▶ _Exercise goal_: From the entries below, please output exactly the lines starting at the one containing "for name, factor" and ending at the one containing "(2056 + pid", both included.

▶ _Available data_:
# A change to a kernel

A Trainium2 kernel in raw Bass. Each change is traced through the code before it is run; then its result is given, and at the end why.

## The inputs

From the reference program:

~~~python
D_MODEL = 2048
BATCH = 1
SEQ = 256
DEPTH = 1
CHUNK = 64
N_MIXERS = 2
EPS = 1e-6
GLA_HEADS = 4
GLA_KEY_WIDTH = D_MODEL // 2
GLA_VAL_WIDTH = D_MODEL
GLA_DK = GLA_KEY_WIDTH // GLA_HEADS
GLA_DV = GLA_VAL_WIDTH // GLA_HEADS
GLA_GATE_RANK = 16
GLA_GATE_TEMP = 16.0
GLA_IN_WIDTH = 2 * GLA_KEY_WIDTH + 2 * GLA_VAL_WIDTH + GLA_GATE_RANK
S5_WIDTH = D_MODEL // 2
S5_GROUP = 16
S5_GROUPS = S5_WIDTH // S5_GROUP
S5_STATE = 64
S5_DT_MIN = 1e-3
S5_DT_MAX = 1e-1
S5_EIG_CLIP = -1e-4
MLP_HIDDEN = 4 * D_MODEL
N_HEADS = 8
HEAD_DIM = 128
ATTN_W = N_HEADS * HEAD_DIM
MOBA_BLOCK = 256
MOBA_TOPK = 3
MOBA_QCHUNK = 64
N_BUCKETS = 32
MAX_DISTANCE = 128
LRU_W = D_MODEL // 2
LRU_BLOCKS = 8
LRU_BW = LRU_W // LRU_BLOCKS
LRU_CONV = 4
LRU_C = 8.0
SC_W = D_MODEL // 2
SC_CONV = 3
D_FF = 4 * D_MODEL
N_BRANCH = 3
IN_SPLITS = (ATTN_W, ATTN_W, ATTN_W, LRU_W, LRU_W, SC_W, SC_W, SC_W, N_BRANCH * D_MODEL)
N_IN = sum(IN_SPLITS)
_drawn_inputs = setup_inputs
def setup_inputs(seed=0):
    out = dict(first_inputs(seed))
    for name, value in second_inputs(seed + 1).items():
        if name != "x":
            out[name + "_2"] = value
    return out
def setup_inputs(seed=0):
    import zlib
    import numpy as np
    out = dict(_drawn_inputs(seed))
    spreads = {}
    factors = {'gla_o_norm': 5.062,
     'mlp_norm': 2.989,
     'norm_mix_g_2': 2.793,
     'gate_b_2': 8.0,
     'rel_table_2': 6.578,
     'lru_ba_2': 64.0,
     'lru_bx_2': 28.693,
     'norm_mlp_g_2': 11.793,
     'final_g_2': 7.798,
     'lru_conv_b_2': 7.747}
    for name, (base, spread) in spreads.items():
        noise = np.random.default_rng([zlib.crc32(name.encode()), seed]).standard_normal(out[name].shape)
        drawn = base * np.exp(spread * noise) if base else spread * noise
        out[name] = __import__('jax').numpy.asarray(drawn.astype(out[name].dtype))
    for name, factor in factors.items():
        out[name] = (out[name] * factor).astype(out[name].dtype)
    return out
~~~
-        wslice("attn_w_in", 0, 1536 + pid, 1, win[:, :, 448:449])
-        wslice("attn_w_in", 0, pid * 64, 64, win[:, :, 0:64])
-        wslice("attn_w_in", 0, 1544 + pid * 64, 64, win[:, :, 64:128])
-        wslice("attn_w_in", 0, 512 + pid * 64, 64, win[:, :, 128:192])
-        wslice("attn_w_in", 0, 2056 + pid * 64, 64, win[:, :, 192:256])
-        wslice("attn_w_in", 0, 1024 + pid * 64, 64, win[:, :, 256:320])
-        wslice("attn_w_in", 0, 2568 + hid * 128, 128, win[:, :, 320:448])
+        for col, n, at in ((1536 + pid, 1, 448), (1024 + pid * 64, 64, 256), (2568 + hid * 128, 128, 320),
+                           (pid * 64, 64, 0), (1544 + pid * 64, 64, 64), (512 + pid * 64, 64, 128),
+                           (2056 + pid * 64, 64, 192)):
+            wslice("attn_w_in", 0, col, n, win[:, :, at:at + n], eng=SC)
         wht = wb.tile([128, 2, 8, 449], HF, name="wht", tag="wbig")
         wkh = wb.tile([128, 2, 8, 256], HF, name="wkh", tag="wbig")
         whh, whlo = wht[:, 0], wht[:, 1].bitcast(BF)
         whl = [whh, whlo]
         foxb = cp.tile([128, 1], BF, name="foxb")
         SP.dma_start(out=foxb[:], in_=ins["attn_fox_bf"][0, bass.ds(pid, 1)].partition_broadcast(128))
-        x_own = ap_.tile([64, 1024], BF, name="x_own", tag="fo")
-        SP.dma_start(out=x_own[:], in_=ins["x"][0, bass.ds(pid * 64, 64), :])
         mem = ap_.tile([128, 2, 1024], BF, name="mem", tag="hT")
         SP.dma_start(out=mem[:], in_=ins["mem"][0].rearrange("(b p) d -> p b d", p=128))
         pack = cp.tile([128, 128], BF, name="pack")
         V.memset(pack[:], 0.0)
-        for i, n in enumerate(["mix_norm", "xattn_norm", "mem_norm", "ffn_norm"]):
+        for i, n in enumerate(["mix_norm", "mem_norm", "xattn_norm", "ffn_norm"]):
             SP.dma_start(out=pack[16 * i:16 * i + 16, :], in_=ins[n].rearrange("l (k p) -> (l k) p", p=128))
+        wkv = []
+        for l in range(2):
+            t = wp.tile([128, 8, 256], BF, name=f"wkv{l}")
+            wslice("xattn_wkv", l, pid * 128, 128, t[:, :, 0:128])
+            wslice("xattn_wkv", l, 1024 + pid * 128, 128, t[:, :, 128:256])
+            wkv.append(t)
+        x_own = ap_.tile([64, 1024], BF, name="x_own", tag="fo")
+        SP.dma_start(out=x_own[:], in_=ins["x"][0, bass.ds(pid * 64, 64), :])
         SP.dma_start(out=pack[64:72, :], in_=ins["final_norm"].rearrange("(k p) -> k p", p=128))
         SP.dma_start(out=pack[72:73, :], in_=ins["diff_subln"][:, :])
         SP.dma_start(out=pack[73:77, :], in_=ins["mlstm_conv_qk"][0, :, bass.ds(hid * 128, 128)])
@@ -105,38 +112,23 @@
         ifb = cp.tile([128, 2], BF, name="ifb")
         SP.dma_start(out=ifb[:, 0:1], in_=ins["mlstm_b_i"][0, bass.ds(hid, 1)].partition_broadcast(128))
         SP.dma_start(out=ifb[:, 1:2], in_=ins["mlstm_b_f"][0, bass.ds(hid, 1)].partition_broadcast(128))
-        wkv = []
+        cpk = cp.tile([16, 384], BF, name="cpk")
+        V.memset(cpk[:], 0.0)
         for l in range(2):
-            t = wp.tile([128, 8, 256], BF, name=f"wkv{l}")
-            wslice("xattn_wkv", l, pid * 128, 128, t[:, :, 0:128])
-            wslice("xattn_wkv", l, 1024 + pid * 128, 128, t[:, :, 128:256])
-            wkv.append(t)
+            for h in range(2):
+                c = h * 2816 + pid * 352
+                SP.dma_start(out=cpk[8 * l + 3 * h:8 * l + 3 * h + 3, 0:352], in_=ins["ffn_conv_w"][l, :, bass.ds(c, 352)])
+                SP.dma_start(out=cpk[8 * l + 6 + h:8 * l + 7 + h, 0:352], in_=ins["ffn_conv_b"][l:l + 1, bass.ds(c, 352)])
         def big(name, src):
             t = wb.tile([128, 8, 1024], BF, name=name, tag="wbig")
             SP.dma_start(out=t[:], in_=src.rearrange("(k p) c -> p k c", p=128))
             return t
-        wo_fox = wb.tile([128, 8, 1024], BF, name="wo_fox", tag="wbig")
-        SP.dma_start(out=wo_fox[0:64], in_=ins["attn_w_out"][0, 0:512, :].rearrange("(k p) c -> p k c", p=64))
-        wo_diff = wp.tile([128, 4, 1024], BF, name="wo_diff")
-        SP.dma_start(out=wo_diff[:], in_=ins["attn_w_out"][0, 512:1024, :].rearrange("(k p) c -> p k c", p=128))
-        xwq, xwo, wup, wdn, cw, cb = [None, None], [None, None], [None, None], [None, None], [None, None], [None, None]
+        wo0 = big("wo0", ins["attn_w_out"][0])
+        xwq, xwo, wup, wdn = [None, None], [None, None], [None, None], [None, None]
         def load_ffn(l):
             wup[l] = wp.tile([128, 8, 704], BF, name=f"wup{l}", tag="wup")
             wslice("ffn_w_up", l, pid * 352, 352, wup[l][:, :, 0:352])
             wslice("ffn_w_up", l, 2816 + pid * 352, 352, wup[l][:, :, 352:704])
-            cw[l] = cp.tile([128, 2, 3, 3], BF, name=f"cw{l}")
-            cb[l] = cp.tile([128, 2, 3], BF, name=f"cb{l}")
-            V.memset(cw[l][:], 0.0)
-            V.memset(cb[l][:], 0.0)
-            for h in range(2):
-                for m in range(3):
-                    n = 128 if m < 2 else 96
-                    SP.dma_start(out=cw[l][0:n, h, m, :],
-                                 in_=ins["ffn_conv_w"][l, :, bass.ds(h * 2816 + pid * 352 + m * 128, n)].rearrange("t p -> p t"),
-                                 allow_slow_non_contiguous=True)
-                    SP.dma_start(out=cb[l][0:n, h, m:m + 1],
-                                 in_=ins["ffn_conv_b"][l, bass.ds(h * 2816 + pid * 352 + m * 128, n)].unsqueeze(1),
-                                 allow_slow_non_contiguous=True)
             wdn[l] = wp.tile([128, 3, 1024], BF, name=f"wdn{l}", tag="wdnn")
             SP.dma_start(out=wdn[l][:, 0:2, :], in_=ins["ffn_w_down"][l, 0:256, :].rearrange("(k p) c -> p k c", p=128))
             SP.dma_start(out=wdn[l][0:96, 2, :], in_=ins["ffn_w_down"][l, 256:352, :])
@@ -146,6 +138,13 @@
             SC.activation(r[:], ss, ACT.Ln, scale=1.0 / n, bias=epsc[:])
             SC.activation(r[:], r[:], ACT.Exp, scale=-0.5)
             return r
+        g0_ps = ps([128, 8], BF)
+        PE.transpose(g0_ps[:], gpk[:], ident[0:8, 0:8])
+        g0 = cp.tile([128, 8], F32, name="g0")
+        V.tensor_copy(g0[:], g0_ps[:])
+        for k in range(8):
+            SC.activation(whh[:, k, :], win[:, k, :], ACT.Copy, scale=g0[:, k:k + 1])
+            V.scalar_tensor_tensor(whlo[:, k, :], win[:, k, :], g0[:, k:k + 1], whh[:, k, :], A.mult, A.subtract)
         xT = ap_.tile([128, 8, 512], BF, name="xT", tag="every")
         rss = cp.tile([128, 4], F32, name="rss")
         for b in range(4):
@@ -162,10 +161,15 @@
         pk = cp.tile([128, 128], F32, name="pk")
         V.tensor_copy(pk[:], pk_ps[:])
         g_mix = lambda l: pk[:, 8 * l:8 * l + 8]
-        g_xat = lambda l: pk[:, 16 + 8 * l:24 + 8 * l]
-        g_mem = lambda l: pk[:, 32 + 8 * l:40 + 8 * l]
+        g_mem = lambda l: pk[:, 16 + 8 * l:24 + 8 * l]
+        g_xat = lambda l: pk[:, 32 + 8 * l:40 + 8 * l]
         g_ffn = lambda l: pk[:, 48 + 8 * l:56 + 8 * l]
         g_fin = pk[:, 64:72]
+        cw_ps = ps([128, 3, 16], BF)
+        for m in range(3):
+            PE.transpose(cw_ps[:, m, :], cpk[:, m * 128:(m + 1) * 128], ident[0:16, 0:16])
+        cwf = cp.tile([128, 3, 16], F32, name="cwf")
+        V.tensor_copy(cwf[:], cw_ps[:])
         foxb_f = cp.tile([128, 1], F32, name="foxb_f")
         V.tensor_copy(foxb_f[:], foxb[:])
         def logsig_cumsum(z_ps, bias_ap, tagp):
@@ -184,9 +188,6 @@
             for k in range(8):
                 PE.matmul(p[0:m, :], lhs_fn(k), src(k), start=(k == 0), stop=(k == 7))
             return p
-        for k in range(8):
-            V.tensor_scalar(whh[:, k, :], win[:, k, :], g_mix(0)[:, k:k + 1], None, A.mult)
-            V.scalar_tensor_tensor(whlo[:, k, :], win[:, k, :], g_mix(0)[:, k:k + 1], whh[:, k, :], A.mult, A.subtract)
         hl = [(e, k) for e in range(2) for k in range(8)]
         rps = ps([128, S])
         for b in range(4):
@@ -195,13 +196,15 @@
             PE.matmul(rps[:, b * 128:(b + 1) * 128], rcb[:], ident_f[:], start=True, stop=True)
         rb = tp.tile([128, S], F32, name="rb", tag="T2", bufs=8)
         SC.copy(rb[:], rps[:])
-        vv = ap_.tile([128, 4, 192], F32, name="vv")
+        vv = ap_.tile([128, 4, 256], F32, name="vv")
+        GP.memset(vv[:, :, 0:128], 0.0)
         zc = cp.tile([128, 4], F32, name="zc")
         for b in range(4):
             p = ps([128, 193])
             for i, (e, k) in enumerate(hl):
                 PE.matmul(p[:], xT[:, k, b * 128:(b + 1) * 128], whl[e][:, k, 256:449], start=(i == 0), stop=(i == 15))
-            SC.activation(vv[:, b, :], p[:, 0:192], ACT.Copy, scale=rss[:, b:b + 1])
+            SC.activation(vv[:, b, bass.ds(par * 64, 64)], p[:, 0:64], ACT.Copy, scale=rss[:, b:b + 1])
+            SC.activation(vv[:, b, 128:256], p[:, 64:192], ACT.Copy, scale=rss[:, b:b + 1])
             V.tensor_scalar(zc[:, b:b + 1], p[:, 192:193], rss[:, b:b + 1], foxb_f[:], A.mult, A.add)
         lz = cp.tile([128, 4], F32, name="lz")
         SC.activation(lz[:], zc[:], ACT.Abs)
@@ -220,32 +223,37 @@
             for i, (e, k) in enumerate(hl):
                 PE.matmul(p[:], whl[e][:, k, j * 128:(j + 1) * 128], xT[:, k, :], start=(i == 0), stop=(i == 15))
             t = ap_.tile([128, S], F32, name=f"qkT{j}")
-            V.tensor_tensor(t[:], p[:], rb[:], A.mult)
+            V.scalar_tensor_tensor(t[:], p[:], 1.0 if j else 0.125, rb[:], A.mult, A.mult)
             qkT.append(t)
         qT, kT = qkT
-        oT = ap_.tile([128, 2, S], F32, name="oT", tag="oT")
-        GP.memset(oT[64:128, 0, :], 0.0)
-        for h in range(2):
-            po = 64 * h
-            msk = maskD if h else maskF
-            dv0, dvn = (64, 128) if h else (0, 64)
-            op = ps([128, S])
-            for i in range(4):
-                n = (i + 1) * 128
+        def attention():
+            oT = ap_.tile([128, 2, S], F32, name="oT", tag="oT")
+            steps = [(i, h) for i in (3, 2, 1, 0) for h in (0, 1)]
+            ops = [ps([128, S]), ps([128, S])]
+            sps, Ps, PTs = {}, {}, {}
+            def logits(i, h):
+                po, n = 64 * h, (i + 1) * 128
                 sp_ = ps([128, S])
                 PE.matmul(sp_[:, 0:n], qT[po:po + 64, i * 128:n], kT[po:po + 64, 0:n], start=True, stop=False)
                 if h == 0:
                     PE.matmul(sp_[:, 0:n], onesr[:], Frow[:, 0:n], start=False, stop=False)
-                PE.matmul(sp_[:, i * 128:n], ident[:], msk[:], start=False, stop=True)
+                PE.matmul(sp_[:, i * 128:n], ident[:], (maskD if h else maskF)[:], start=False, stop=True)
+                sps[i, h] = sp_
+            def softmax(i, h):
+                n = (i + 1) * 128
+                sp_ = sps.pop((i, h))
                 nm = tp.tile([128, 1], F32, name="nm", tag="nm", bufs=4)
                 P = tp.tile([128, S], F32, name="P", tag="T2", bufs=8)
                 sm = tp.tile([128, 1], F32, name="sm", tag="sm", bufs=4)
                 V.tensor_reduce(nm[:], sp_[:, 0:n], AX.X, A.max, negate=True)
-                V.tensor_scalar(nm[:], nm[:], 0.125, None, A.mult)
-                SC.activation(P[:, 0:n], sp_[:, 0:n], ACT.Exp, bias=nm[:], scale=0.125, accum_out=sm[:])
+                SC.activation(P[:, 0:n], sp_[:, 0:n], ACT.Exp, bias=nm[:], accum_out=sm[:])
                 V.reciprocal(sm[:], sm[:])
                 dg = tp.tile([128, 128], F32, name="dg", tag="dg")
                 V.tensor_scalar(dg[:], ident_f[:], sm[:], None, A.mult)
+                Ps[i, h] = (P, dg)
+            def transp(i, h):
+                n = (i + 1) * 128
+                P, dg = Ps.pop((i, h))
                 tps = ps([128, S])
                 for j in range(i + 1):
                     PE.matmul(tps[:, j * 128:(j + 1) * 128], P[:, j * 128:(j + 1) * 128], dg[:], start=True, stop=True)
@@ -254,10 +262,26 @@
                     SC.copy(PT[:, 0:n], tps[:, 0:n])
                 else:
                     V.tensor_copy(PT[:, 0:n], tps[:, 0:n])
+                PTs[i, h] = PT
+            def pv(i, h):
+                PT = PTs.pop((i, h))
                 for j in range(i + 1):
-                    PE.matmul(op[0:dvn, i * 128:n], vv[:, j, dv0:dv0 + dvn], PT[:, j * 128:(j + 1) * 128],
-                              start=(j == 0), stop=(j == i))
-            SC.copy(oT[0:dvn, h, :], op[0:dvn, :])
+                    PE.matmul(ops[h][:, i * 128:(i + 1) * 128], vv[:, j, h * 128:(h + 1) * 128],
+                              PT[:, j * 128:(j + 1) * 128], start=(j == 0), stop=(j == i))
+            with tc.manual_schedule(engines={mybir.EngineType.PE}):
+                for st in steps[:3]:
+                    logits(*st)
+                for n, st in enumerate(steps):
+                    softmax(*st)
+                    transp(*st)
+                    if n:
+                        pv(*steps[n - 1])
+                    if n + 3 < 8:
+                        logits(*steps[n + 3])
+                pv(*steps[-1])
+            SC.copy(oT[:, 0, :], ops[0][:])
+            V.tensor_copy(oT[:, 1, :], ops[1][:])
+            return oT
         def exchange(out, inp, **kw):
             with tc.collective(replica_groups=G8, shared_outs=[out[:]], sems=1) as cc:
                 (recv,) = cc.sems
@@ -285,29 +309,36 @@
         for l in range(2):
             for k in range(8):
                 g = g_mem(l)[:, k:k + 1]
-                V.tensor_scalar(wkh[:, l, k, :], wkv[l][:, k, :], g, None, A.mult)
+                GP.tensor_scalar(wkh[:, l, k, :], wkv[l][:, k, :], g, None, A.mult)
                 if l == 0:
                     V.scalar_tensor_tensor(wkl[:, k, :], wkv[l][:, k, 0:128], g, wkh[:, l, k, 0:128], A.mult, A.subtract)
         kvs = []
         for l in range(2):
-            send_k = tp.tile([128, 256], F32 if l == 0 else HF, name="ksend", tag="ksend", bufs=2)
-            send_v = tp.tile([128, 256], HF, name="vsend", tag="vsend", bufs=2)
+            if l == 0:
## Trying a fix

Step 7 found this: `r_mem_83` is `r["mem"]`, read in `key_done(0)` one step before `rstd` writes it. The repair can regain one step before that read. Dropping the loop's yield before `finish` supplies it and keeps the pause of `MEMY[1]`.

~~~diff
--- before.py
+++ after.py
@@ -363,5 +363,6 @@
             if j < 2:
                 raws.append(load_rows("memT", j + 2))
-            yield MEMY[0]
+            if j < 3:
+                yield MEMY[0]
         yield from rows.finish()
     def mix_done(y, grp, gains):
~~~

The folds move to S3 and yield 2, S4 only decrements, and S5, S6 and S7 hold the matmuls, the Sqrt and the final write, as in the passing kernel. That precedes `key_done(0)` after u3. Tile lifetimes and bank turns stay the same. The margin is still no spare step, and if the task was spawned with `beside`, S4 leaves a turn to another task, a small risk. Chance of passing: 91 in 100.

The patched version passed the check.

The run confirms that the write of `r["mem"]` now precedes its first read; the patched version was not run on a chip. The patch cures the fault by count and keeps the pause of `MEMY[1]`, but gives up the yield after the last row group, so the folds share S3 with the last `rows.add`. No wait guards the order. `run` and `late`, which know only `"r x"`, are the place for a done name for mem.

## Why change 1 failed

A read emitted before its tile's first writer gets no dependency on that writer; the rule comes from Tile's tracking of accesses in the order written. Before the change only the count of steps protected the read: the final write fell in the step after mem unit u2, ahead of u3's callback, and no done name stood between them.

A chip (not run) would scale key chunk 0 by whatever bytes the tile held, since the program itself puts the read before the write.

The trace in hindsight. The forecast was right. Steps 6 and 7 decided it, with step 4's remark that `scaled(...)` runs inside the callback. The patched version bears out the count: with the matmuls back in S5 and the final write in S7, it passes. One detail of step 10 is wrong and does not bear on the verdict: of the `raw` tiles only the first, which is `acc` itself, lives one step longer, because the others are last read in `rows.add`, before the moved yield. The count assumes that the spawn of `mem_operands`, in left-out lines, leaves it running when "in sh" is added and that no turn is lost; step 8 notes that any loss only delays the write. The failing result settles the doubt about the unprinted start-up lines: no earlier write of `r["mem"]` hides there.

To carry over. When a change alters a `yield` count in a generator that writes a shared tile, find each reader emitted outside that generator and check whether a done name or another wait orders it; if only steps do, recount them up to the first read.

▶ _Answer to this exercise_:
    for name, factor in factors.items():
        out[name] = (out[name] * factor).astype(out[name].dtype)
    return out
~~~
-        wslice("attn_w_in", 0, 1536 + pid, 1, win[:, :, 448:449])
-        wslice("attn_w_in", 0, pid * 64, 64, win[:, :, 0:64])
-        wslice("attn_w_in", 0, 1544 + pid * 64, 64, win[:, :, 64:128])
-        wslice("attn_w_in", 0, 512 + pid * 64, 64, win[:, :, 128:192])
-        wslice("attn_w_in", 0, 2056 + pid * 64, 64, win[:, :, 192:256])
-        wslice("attn_w_in", 0, 1024 + pid * 64, 64, win[:, :, 256:320])
-        wslice("attn_w_in", 0, 2568 + hid * 128, 128, win[:, :, 320:448])
+        for col, n, at in ((1536 + pid, 1, 448), (1024 + pid * 64, 64, 256), (2568 + hid * 128, 128, 320),
+                           (pid * 64, 64, 0), (1544 + pid * 64, 64, 64), (512 + pid * 64, 64, 128),
+                           (2056 + pid * 64, 64, 192)):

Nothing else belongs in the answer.